**Instructions for the task**
Lines containing the word "activation" are to be copied from the data below.

+++++

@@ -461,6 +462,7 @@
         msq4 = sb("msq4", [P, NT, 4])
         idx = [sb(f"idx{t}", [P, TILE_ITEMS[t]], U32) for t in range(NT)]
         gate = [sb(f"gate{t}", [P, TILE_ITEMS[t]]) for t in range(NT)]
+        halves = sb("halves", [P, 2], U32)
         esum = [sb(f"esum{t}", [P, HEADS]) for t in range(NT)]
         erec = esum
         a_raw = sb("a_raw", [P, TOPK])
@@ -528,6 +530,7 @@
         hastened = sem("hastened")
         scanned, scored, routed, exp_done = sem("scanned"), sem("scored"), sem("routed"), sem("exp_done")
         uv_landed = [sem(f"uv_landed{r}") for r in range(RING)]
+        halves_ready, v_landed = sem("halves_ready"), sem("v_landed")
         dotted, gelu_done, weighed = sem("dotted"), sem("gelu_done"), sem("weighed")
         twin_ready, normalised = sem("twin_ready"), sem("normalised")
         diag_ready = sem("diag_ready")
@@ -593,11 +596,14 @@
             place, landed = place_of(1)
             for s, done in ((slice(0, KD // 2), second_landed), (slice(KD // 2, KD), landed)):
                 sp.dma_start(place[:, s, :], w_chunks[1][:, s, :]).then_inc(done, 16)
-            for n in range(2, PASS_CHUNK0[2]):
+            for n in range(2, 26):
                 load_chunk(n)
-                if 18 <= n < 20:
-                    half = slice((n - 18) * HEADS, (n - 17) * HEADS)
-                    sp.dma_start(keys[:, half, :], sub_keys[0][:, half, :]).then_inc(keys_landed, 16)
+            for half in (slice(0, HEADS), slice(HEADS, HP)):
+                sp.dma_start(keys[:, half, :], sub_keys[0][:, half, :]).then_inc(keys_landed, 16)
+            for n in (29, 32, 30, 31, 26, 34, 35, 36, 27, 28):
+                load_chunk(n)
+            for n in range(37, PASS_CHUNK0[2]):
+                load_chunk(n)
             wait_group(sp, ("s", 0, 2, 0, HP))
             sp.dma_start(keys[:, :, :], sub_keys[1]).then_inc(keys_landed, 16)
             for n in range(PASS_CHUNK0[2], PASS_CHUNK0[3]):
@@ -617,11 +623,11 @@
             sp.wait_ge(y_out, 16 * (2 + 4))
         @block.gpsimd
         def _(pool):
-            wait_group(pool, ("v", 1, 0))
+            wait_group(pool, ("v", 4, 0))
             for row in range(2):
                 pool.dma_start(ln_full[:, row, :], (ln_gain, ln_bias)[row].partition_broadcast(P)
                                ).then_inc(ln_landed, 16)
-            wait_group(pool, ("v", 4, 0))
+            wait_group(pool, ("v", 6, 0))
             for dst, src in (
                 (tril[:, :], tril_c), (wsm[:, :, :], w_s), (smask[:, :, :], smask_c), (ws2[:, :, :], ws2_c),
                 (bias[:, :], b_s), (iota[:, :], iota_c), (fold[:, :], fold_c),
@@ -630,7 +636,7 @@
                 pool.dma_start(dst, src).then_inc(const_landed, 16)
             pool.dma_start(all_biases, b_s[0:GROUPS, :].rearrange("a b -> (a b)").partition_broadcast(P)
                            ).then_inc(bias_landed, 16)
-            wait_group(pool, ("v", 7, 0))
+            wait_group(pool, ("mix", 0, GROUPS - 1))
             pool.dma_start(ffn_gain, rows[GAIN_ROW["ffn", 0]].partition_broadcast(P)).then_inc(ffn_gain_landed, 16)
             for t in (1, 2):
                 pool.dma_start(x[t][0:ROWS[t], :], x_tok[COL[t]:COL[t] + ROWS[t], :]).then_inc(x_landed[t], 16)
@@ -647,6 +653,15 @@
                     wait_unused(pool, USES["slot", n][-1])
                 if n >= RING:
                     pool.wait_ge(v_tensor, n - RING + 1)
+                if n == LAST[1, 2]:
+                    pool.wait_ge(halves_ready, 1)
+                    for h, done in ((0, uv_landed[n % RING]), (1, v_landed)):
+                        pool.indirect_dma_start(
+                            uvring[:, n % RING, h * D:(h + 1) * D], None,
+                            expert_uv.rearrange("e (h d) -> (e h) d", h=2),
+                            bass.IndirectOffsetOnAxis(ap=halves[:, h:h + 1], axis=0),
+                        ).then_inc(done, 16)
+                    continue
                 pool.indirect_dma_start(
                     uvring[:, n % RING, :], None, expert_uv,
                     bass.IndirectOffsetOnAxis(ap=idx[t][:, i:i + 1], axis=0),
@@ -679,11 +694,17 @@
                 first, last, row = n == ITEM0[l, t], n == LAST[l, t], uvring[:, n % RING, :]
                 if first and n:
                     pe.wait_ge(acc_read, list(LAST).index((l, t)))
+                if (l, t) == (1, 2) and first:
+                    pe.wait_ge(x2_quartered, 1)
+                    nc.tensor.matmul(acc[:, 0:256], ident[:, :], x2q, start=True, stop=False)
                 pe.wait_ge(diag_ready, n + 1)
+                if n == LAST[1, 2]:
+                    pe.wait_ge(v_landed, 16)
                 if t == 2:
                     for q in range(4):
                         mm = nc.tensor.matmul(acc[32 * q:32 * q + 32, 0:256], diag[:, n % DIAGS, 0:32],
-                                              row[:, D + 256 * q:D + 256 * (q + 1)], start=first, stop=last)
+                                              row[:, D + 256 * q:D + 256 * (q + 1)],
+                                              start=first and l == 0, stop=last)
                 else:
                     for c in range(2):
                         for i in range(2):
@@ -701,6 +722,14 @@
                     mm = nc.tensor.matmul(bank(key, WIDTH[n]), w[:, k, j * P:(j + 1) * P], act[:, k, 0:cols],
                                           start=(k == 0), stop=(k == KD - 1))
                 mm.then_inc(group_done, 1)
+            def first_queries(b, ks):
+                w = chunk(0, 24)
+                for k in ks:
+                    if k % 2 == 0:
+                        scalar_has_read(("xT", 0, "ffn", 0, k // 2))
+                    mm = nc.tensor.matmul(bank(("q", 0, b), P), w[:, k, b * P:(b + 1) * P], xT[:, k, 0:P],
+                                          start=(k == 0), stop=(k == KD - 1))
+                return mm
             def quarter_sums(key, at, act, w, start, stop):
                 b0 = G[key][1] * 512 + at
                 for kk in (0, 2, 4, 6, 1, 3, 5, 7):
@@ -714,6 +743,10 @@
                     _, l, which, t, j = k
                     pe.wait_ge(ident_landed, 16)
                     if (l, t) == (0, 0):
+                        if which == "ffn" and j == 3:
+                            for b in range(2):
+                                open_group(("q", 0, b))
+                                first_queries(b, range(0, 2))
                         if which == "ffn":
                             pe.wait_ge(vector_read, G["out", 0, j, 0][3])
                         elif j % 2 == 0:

+++++

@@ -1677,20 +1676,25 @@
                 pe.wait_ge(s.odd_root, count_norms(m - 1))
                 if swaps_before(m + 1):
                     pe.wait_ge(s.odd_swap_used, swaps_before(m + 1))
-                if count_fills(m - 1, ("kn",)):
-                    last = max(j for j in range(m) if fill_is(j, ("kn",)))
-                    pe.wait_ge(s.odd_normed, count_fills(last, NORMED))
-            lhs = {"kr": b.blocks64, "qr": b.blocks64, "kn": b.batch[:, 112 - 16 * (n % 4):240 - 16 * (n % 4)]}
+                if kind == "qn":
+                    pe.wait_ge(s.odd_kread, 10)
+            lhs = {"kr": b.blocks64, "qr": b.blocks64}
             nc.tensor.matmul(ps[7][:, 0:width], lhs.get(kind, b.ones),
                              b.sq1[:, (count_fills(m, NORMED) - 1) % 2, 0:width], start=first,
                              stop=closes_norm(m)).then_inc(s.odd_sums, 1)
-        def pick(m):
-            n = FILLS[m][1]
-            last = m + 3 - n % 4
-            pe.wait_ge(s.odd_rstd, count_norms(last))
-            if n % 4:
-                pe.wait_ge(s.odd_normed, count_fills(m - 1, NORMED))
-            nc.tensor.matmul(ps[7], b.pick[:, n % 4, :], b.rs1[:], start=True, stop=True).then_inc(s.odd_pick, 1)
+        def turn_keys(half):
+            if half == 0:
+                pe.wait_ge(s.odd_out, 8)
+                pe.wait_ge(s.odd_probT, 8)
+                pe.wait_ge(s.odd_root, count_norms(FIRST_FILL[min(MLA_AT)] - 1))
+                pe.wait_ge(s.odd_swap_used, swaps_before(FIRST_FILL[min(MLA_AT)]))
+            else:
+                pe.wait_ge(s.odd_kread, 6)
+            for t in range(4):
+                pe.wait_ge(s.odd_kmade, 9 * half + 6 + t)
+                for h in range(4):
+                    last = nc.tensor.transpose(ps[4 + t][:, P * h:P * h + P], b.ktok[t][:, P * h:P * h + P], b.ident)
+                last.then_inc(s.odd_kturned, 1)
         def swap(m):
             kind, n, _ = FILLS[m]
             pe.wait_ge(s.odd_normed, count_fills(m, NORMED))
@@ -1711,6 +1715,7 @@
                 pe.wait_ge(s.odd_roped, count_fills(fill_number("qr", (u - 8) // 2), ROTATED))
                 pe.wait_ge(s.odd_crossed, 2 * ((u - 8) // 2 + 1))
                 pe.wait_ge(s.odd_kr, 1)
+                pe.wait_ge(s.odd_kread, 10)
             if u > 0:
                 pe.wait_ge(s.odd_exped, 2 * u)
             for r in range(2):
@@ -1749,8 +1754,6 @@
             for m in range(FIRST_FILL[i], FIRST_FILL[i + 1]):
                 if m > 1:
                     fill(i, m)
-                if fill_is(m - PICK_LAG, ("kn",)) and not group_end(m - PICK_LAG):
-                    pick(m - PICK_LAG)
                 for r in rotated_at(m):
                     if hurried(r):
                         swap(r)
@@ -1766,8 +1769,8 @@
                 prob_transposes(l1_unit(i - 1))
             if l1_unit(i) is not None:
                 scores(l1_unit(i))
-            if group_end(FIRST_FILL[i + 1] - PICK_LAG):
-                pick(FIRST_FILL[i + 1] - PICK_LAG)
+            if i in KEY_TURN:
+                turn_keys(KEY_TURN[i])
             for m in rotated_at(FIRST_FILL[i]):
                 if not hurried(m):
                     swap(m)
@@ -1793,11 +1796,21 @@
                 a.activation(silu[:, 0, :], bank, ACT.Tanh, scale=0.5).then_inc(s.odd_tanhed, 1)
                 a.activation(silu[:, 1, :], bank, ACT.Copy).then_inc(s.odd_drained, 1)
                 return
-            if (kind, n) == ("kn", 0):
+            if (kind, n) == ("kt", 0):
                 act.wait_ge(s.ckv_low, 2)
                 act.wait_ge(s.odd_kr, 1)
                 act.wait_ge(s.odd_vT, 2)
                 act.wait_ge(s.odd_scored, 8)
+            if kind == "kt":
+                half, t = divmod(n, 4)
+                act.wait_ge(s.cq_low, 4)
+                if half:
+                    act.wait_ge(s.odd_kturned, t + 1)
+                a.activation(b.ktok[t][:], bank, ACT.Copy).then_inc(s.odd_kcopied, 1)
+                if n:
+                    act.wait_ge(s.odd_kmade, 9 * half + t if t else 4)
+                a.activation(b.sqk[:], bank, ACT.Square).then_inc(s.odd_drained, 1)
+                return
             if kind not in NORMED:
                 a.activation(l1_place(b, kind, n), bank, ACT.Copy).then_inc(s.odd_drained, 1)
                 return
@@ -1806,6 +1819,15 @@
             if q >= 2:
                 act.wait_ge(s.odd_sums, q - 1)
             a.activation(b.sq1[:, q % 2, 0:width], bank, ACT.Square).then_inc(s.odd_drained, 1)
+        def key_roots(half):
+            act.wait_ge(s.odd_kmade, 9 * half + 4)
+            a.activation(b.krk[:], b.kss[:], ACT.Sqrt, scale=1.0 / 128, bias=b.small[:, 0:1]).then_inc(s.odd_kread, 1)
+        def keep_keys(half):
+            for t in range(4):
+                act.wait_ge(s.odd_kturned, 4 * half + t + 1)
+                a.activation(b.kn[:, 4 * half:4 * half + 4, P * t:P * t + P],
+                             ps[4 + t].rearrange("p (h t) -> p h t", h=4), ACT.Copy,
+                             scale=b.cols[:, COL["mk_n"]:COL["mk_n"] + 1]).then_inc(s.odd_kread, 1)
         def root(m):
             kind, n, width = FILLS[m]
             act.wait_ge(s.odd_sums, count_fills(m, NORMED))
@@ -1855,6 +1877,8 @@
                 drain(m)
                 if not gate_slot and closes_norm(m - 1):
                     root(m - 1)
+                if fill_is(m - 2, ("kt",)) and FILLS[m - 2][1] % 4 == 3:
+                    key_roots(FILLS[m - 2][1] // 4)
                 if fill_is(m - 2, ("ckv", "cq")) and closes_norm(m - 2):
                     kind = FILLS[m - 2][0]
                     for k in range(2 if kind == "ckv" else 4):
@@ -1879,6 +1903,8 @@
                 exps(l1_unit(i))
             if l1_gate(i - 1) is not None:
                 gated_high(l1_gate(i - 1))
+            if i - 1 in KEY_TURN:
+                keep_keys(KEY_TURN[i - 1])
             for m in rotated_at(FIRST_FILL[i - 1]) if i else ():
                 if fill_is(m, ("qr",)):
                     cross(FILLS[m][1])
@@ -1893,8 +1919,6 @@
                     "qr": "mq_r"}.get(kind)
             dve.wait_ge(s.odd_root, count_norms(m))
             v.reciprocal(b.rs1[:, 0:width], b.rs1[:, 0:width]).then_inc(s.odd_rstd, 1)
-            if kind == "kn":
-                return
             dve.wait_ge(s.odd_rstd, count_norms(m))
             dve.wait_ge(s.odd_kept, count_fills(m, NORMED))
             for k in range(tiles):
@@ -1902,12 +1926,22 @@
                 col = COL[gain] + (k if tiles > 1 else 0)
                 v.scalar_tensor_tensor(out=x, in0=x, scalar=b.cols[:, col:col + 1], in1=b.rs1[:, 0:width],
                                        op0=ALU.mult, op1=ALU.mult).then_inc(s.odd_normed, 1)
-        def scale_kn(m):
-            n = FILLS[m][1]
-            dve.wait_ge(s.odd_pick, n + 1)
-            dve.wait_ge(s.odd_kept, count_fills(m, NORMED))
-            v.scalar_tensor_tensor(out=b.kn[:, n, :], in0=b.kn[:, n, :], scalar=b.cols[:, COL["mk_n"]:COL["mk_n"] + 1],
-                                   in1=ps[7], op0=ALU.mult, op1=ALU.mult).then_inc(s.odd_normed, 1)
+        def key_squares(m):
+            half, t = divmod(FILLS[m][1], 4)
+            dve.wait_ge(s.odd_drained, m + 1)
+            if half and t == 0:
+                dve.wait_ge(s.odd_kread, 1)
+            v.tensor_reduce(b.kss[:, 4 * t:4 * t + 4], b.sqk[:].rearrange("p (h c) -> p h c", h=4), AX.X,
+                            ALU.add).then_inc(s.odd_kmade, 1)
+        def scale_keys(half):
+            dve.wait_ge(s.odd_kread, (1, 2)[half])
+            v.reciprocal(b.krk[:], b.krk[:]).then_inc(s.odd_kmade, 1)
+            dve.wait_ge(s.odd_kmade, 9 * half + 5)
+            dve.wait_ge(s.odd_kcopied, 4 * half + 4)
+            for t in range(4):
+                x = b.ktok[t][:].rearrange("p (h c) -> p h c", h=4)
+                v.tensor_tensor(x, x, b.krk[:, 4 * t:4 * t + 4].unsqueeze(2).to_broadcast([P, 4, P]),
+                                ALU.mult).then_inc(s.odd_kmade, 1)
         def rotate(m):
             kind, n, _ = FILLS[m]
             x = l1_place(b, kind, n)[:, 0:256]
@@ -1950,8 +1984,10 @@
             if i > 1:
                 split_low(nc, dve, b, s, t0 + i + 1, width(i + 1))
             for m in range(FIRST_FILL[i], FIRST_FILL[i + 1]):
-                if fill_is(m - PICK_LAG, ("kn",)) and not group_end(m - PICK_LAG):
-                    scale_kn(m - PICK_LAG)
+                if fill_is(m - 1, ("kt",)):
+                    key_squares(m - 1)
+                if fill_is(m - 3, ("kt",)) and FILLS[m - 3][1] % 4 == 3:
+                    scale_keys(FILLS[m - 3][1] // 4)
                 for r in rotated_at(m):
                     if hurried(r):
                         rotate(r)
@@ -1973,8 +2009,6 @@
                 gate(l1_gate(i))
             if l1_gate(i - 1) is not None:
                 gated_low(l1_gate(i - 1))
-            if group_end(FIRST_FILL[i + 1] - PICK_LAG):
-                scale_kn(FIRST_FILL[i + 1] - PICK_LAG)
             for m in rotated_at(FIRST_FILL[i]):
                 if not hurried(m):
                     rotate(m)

+++++

**Written answer**
                 a.activation(silu[:, 0, :], bank, ACT.Tanh, scale=0.5).then_inc(s.odd_tanhed, 1)
                 a.activation(silu[:, 1, :], bank, ACT.Copy).then_inc(s.odd_drained, 1)
+                a.activation(b.ktok[t][:], bank, ACT.Copy).then_inc(s.odd_kcopied, 1)
+                a.activation(b.sqk[:], bank, ACT.Square).then_inc(s.odd_drained, 1)
                 a.activation(l1_place(b, kind, n), bank, ACT.Copy).then_inc(s.odd_drained, 1)
             a.activation(b.sq1[:, q % 2, 0:width], bank, ACT.Square).then_inc(s.odd_drained, 1)
+            a.activation(b.krk[:], b.kss[:], ACT.Sqrt, scale=1.0 / 128, bias=b.small[:, 0:1]).then_inc(s.odd_kread, 1)
+                a.activation(b.kn[:, 4 * half:4 * half + 4, P * t:P * t + P],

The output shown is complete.